- [RECORDS FOR THIS TASK]:
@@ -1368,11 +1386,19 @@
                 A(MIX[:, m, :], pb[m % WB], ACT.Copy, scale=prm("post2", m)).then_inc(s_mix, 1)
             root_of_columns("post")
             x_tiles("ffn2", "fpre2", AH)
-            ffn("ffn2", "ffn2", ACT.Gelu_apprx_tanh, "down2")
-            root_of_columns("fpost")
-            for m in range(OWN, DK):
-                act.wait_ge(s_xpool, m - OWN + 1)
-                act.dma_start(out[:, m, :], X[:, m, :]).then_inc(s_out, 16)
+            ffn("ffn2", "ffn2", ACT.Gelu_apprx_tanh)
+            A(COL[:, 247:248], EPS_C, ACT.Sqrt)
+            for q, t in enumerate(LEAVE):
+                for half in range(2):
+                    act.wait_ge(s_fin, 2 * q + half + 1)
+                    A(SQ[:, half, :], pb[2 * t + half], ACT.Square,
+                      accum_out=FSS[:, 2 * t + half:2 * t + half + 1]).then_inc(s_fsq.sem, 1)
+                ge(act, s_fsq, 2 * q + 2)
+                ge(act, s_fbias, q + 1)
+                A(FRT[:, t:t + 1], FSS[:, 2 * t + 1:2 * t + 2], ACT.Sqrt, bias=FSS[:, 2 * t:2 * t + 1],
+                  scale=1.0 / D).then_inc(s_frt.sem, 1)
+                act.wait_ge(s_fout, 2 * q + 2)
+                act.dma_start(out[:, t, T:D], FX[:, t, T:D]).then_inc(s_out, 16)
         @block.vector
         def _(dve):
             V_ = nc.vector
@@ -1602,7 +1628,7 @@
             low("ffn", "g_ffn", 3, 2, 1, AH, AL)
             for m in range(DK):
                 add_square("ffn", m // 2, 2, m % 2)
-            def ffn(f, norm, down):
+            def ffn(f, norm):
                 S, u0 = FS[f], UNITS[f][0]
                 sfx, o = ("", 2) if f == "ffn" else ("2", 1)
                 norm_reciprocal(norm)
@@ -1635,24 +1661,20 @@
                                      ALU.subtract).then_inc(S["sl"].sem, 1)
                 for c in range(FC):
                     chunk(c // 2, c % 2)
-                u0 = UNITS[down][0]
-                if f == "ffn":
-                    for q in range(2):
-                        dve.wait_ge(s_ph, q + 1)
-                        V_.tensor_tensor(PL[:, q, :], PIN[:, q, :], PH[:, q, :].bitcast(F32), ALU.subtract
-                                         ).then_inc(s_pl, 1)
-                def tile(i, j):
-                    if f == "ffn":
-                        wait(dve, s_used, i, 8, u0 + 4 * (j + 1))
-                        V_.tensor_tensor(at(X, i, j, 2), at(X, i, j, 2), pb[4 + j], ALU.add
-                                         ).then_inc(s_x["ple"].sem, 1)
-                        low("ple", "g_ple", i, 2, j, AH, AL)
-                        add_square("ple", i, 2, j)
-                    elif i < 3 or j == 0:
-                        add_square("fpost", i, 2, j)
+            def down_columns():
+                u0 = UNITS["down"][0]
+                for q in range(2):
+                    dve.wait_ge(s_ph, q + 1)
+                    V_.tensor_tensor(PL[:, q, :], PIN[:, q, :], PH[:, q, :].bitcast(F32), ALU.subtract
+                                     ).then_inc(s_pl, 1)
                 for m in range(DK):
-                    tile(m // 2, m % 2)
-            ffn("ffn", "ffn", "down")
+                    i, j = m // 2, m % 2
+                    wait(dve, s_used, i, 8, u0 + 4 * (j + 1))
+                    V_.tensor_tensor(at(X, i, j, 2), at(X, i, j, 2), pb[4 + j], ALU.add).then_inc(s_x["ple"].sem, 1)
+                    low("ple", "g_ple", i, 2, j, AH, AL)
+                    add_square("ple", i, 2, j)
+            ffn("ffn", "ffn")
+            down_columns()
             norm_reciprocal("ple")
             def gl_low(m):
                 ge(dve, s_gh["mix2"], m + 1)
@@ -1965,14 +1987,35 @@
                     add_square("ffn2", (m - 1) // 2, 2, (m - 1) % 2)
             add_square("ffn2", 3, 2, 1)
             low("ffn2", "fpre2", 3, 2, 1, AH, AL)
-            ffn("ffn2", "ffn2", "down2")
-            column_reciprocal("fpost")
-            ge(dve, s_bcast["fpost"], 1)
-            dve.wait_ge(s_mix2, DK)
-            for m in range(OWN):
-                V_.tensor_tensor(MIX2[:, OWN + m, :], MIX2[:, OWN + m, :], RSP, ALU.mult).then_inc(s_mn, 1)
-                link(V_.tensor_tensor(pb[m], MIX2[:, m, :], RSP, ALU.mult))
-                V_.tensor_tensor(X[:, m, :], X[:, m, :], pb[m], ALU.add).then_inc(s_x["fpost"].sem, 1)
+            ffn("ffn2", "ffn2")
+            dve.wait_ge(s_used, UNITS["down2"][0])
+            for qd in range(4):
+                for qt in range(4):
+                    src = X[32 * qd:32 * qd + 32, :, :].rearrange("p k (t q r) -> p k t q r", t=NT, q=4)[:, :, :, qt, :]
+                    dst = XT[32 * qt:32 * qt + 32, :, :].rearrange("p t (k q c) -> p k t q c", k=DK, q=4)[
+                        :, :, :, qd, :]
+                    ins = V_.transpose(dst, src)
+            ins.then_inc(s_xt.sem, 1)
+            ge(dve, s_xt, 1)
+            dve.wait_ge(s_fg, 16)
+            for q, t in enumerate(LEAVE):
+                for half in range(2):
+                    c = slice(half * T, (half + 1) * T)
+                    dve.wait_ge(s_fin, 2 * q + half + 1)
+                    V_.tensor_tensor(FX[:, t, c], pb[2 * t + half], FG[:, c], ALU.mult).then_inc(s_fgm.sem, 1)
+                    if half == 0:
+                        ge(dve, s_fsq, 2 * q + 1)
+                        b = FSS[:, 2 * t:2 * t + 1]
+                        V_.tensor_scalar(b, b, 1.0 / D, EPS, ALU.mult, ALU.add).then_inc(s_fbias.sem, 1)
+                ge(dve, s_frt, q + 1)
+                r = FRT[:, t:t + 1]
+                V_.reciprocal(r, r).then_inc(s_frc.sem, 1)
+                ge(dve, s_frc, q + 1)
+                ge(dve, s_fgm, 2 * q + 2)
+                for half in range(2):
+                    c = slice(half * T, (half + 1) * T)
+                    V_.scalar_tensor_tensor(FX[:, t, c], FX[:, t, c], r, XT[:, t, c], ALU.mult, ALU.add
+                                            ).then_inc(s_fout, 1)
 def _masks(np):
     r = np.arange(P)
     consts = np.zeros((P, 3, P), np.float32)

* * *

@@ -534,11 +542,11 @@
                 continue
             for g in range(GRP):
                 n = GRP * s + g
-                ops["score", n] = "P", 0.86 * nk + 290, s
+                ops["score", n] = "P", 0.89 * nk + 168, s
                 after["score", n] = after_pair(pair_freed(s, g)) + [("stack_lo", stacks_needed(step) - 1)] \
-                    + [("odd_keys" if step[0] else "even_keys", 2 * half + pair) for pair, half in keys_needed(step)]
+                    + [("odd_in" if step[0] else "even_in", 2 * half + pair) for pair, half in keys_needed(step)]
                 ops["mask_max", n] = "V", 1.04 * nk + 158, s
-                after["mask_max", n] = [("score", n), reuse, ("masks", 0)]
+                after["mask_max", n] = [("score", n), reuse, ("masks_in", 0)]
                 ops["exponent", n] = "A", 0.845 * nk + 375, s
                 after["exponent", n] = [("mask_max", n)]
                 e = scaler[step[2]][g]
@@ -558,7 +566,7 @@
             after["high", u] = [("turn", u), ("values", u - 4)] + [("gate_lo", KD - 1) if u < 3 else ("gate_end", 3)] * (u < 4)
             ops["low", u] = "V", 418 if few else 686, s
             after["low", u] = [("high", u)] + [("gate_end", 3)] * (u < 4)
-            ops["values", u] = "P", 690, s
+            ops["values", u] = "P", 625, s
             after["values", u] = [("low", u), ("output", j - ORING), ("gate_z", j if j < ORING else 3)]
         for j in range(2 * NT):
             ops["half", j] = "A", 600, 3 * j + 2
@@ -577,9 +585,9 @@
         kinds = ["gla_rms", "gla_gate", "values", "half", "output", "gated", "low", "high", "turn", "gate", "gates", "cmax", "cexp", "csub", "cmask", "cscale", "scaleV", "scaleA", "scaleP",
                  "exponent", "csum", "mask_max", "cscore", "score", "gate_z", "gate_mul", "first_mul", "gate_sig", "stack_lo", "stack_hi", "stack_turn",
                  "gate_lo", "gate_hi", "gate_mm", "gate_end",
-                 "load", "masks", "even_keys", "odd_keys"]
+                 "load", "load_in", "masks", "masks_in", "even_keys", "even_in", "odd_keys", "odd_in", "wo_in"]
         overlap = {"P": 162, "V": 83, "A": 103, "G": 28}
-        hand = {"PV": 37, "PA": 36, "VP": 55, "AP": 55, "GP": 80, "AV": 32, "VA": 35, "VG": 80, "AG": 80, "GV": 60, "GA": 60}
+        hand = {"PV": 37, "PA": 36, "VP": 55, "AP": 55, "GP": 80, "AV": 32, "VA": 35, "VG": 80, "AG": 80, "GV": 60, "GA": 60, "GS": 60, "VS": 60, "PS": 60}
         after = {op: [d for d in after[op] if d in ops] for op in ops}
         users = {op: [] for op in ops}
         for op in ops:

- [WORK TO COMPLETE]: Set down, from the entries above, exactly the lines from the one with "-1368,11 +1386,19 @@" up to and including the one with "chunk(c // 2, c % 2)", and no other lines.

- [TASK SOLUTION]:
@@ -1368,11 +1386,19 @@
                 A(MIX[:, m, :], pb[m % WB], ACT.Copy, scale=prm("post2", m)).then_inc(s_mix, 1)
             root_of_columns("post")
             x_tiles("ffn2", "fpre2", AH)
-            ffn("ffn2", "ffn2", ACT.Gelu_apprx_tanh, "down2")
-            root_of_columns("fpost")
-            for m in range(OWN, DK):
-                act.wait_ge(s_xpool, m - OWN + 1)
-                act.dma_start(out[:, m, :], X[:, m, :]).then_inc(s_out, 16)
+            ffn("ffn2", "ffn2", ACT.Gelu_apprx_tanh)
+            A(COL[:, 247:248], EPS_C, ACT.Sqrt)
+            for q, t in enumerate(LEAVE):
+                for half in range(2):
+                    act.wait_ge(s_fin, 2 * q + half + 1)
+                    A(SQ[:, half, :], pb[2 * t + half], ACT.Square,
+                      accum_out=FSS[:, 2 * t + half:2 * t + half + 1]).then_inc(s_fsq.sem, 1)
+                ge(act, s_fsq, 2 * q + 2)
+                ge(act, s_fbias, q + 1)
+                A(FRT[:, t:t + 1], FSS[:, 2 * t + 1:2 * t + 2], ACT.Sqrt, bias=FSS[:, 2 * t:2 * t + 1],
+                  scale=1.0 / D).then_inc(s_frt.sem, 1)
+                act.wait_ge(s_fout, 2 * q + 2)
+                act.dma_start(out[:, t, T:D], FX[:, t, T:D]).then_inc(s_out, 16)
         @block.vector
         def _(dve):
             V_ = nc.vector
@@ -1602,7 +1628,7 @@
             low("ffn", "g_ffn", 3, 2, 1, AH, AL)
             for m in range(DK):
                 add_square("ffn", m // 2, 2, m % 2)
-            def ffn(f, norm, down):
+            def ffn(f, norm):
                 S, u0 = FS[f], UNITS[f][0]
                 sfx, o = ("", 2) if f == "ffn" else ("2", 1)
                 norm_reciprocal(norm)
@@ -1635,24 +1661,20 @@
                                      ALU.subtract).then_inc(S["sl"].sem, 1)
                 for c in range(FC):
                     chunk(c // 2, c % 2)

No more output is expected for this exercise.